What is being asked: Below are records; report the number of lines among them that include the word "calls", and nothing further.

Information:

- Opening Delimiter -

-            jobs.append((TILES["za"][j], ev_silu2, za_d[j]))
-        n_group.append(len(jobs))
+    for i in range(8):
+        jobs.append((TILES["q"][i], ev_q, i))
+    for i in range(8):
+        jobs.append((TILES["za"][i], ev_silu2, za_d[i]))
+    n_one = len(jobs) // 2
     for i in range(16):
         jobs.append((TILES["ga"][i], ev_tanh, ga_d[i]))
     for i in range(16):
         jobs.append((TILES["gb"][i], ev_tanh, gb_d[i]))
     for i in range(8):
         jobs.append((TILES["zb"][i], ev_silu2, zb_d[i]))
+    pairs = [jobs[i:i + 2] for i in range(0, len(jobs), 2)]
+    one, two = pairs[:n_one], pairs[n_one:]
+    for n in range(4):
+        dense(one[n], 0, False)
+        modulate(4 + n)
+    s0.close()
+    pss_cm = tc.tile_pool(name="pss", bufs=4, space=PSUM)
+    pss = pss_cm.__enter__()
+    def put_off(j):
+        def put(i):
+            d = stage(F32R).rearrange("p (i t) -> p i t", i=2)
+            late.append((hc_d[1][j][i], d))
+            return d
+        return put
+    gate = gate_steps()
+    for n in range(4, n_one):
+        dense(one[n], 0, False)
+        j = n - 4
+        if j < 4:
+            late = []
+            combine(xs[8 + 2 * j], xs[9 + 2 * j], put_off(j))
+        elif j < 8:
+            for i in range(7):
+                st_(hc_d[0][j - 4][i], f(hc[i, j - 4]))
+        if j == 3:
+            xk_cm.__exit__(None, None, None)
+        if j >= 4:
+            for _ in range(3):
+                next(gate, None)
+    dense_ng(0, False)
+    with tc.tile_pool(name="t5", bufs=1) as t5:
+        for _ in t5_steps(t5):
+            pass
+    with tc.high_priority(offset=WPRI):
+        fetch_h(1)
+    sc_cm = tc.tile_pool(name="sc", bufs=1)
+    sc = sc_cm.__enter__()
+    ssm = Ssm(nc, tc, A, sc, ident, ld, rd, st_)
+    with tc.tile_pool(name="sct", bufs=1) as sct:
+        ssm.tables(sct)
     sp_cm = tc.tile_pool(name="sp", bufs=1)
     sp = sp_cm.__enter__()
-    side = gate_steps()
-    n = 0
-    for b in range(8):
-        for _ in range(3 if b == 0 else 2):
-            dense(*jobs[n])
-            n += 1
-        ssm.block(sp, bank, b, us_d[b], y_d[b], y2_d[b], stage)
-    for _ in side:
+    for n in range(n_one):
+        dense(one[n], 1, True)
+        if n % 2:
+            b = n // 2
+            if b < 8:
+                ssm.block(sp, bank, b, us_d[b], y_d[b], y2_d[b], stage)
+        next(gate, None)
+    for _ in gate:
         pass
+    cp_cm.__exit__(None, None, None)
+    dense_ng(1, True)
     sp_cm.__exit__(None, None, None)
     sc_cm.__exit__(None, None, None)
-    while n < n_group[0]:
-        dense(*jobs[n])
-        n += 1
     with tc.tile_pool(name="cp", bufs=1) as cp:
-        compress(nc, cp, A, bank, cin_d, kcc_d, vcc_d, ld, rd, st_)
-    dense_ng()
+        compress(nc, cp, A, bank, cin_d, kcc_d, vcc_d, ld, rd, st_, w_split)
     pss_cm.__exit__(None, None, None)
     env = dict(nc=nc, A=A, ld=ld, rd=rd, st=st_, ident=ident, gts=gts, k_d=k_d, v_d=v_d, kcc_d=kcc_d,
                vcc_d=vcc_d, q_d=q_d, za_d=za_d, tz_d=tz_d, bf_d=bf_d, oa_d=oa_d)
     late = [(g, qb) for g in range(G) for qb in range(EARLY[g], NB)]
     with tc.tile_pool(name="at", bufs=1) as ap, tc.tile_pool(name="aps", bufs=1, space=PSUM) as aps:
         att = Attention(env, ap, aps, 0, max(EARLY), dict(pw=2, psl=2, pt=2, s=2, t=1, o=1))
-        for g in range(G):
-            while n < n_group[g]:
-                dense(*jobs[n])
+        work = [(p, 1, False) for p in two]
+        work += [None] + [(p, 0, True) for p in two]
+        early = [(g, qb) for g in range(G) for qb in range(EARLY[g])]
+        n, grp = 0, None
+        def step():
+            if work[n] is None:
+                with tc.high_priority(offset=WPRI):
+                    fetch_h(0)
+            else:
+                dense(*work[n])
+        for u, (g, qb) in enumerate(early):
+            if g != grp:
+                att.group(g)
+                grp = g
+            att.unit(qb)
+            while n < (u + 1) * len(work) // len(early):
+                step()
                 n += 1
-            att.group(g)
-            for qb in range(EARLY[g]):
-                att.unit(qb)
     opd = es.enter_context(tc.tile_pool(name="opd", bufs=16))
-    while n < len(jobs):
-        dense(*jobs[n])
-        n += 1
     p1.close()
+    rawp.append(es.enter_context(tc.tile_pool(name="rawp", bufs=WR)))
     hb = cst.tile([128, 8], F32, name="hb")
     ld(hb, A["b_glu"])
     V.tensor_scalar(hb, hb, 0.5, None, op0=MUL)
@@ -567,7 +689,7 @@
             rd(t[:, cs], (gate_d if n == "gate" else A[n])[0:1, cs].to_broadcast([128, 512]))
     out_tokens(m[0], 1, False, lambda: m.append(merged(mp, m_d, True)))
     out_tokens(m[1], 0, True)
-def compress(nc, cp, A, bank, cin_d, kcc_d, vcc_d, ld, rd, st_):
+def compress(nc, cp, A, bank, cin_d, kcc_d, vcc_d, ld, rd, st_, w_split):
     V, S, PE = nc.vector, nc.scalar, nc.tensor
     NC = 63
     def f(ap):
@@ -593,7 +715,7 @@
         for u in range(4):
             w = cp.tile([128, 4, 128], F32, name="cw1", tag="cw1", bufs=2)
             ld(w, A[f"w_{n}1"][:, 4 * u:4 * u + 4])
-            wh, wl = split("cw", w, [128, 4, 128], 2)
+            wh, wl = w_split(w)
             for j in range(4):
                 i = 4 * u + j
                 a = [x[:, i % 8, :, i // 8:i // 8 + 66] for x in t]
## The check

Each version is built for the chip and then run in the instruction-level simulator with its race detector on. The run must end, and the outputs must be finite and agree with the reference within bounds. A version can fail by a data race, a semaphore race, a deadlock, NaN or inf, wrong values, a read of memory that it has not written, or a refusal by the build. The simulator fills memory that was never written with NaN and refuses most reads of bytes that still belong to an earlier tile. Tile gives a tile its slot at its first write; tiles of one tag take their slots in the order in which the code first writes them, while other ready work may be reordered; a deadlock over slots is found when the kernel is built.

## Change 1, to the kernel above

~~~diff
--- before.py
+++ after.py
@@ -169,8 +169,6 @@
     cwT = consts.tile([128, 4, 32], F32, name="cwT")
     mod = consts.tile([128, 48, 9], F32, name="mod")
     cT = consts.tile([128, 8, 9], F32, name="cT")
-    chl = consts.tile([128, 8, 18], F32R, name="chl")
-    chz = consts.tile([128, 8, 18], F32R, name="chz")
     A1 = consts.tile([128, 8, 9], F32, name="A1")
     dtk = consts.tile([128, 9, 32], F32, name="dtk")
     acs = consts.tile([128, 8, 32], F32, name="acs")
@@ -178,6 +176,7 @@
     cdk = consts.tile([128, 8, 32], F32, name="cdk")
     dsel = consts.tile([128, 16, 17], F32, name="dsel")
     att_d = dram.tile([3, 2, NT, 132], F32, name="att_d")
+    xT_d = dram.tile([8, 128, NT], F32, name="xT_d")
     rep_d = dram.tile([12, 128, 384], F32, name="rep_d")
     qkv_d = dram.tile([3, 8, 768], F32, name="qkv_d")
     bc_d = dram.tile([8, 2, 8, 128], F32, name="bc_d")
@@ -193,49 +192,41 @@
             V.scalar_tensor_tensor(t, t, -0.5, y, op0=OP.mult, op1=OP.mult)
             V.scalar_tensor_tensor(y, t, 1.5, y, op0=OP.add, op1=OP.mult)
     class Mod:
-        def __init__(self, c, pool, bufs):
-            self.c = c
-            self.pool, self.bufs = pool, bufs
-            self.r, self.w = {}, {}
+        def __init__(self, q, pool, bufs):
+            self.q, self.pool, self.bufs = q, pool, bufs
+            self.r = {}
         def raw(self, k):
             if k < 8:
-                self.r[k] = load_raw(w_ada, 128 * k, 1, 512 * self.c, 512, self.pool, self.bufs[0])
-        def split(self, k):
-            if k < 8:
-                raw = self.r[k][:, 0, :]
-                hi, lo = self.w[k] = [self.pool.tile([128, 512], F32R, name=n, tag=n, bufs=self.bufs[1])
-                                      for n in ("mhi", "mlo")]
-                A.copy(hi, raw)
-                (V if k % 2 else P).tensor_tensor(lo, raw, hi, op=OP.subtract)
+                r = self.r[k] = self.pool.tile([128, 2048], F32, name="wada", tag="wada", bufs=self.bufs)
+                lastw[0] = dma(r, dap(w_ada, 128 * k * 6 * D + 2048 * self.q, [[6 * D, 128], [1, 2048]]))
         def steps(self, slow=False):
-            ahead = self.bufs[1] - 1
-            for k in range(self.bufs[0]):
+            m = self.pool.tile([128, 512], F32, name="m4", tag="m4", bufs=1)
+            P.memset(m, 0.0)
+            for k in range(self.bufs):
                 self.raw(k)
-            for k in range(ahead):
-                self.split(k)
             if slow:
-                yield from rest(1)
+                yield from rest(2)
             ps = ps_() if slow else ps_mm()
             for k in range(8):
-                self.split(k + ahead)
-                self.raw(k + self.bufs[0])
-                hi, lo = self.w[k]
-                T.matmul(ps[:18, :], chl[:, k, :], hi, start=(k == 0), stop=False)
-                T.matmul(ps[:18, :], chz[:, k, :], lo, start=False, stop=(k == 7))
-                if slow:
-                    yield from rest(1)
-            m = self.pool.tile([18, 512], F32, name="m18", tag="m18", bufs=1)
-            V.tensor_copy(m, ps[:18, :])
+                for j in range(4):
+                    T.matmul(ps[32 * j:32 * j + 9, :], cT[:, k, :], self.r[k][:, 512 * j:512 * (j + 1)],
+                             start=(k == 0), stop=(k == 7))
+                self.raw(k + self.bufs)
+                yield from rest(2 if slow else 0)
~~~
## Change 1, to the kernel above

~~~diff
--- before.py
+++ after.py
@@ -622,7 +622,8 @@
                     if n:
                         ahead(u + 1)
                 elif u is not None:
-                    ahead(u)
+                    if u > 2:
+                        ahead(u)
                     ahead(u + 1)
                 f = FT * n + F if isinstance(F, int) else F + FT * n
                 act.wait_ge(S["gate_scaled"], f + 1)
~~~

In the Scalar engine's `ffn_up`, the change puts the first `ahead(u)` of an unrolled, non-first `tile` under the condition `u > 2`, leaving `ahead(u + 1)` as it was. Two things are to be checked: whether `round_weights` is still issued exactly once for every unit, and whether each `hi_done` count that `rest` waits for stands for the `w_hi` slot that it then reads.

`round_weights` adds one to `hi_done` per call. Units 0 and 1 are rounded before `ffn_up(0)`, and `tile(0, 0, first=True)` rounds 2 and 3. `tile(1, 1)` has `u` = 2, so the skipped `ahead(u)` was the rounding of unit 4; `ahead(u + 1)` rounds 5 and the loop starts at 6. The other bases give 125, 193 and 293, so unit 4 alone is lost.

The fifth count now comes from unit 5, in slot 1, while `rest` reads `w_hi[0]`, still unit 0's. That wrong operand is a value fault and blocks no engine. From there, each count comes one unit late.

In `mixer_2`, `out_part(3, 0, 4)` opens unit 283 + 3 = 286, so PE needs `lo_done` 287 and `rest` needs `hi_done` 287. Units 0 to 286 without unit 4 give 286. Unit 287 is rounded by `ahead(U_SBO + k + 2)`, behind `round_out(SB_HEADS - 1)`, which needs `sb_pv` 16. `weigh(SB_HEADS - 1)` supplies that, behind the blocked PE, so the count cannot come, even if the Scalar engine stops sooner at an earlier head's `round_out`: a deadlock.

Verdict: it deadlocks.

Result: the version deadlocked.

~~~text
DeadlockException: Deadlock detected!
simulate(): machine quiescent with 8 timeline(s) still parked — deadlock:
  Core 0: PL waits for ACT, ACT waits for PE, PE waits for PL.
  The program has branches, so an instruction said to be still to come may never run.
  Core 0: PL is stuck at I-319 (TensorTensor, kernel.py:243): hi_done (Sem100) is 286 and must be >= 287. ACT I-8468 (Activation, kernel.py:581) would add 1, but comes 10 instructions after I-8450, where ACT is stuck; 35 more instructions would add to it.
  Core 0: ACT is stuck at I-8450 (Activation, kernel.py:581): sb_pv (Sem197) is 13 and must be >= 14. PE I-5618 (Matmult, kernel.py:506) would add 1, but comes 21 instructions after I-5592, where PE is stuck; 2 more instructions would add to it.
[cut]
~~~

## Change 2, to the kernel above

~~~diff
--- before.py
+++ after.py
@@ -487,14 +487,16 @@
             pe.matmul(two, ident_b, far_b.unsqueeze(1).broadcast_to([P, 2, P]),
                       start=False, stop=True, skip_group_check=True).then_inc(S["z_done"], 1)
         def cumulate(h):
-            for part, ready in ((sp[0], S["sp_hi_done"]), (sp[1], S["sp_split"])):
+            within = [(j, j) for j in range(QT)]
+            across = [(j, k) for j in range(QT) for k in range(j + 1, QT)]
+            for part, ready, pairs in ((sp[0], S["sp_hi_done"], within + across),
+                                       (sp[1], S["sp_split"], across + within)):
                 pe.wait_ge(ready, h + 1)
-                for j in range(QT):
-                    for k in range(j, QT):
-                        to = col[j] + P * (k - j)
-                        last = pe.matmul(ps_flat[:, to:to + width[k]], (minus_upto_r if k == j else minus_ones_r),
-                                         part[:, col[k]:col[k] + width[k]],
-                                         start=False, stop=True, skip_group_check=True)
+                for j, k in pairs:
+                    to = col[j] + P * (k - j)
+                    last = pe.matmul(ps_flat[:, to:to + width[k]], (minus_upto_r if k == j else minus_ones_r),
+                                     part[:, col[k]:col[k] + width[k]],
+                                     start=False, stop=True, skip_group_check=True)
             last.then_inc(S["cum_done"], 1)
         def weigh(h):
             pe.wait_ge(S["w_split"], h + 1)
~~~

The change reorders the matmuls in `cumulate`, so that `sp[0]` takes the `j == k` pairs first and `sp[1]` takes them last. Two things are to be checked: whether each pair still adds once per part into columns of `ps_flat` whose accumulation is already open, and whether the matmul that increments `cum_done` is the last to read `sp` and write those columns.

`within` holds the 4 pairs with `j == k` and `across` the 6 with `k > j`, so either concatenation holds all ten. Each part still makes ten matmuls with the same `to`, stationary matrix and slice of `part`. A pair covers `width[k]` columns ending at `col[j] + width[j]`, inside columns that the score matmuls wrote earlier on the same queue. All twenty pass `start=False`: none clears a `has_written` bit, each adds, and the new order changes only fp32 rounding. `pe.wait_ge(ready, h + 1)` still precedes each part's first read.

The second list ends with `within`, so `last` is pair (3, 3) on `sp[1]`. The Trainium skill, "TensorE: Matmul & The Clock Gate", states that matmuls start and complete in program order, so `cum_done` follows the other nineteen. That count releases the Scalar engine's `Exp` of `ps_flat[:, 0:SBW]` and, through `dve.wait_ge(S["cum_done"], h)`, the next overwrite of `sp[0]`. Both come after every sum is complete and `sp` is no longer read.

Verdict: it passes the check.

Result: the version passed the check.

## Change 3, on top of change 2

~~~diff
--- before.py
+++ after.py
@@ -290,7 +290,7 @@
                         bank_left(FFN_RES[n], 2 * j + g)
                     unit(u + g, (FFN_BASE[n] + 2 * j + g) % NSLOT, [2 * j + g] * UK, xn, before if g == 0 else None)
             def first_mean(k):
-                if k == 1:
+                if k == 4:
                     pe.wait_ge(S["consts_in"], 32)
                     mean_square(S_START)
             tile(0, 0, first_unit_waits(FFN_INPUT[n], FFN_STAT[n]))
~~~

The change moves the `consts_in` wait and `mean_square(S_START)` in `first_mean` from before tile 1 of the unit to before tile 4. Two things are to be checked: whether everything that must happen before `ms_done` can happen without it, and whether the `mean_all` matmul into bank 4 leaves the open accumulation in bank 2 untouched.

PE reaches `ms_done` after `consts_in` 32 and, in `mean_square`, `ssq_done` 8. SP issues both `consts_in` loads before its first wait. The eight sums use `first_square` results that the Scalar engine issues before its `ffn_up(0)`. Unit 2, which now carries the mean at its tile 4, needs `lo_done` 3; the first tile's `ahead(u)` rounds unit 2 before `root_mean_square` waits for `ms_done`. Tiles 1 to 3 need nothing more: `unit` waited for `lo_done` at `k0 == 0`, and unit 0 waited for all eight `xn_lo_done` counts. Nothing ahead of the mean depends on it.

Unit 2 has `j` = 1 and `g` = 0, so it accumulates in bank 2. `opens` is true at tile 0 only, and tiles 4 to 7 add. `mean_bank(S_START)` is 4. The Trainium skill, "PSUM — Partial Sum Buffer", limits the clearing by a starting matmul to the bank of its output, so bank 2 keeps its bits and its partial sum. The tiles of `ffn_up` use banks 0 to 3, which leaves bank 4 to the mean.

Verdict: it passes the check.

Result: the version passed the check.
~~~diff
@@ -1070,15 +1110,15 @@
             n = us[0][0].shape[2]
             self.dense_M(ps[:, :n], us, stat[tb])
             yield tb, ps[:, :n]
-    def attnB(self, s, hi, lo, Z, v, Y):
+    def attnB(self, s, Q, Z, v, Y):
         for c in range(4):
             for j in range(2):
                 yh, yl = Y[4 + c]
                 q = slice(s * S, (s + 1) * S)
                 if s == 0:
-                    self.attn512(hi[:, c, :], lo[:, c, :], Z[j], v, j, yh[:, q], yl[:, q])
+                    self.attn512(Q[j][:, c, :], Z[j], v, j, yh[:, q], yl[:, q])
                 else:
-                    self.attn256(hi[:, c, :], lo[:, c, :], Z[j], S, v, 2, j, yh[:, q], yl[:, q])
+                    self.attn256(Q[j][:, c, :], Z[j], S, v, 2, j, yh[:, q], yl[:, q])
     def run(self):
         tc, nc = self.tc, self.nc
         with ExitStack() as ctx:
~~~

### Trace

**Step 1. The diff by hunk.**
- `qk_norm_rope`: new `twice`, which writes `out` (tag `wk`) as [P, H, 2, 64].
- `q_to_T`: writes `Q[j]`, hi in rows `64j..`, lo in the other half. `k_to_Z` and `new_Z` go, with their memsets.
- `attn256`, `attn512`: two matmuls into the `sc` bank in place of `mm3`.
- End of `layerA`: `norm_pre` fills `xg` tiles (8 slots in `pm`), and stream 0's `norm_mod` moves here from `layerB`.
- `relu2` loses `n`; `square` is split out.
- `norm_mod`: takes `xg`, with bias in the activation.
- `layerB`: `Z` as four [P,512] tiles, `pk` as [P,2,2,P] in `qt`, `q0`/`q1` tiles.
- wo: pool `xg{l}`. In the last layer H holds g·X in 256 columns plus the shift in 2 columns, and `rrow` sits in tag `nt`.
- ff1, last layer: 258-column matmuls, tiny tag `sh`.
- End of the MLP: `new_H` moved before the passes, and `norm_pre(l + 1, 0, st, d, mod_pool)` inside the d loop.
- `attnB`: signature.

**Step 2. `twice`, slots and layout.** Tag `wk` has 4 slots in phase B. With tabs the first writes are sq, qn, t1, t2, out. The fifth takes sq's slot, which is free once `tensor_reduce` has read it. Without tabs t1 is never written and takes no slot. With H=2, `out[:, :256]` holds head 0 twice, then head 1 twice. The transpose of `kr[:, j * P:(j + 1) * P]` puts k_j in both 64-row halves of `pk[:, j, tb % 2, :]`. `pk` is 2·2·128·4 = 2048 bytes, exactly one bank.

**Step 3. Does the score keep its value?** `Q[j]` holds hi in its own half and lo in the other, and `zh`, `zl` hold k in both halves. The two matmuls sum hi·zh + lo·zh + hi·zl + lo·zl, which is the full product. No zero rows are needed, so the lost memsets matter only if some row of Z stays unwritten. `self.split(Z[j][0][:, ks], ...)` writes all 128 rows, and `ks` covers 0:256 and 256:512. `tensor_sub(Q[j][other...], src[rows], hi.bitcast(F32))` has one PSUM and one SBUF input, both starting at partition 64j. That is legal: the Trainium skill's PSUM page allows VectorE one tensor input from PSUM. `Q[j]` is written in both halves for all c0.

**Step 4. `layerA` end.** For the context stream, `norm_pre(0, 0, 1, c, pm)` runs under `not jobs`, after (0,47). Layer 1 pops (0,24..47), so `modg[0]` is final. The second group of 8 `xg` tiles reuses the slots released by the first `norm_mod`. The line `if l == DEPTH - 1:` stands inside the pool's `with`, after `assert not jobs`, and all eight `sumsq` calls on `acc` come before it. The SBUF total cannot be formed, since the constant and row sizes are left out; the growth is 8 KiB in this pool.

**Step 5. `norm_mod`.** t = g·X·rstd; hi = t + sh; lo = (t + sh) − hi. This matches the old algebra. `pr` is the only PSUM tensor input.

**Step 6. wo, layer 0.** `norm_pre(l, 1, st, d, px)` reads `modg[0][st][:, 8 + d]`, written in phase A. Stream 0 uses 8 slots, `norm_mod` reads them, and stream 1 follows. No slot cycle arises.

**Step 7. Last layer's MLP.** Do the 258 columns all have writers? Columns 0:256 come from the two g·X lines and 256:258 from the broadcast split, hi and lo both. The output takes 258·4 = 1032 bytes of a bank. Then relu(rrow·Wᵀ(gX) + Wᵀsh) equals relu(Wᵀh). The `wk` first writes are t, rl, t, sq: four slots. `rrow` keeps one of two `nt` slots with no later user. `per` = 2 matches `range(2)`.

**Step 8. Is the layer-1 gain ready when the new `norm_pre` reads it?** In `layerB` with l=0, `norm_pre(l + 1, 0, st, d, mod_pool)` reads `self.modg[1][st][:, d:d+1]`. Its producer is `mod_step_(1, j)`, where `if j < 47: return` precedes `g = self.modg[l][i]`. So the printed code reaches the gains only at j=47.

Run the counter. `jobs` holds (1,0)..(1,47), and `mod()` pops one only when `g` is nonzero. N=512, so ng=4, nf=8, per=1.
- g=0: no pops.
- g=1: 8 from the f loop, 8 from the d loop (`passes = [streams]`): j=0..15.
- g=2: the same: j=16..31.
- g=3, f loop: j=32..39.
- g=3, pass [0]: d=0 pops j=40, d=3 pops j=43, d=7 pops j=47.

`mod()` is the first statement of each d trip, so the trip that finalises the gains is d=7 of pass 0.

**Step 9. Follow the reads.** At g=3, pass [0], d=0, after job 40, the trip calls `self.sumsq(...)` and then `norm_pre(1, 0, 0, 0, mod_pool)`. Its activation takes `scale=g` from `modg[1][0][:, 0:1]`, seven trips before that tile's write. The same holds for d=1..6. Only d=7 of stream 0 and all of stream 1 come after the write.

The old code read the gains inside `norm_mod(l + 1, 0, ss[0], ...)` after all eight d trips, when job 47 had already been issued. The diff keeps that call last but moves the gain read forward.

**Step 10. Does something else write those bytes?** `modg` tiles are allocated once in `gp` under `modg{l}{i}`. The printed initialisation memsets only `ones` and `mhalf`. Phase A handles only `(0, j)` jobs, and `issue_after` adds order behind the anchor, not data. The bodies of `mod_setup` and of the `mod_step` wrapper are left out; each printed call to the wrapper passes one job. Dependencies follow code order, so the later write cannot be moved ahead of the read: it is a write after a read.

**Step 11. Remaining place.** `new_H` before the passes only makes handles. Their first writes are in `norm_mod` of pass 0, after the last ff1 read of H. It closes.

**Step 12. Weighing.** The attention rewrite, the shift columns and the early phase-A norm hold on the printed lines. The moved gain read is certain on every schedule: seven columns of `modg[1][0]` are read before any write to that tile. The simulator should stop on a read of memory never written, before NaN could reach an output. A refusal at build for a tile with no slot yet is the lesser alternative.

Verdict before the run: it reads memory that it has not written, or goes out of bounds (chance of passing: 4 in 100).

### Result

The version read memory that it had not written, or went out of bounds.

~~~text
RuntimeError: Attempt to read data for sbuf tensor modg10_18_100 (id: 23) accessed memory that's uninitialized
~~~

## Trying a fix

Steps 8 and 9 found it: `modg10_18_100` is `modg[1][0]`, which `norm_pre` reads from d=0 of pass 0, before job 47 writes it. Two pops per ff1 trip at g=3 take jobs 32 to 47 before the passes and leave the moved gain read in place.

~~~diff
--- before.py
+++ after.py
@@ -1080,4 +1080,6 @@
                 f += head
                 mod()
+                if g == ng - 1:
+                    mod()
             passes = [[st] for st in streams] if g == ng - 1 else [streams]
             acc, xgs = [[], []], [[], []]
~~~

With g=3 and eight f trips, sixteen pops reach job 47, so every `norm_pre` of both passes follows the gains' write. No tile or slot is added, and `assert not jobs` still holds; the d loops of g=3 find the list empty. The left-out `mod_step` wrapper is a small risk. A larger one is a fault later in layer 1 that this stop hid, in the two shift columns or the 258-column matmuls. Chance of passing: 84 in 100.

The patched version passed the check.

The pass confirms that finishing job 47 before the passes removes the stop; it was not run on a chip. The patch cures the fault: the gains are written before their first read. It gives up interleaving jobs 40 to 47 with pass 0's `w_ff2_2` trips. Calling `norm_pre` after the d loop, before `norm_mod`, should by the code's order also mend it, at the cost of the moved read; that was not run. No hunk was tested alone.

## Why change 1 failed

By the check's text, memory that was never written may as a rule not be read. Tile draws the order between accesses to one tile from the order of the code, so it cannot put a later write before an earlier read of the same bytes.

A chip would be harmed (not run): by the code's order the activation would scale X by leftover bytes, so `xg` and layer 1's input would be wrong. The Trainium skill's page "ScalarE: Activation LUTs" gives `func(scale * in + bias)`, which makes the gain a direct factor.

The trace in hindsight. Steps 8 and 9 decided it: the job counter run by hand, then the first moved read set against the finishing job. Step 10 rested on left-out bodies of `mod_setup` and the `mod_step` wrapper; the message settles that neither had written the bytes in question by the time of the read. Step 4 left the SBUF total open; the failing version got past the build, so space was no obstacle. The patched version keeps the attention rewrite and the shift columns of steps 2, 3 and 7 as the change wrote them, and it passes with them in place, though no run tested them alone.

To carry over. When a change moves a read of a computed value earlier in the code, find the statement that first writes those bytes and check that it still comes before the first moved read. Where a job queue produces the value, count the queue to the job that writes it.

- Closing Delimiter -

Solution: 2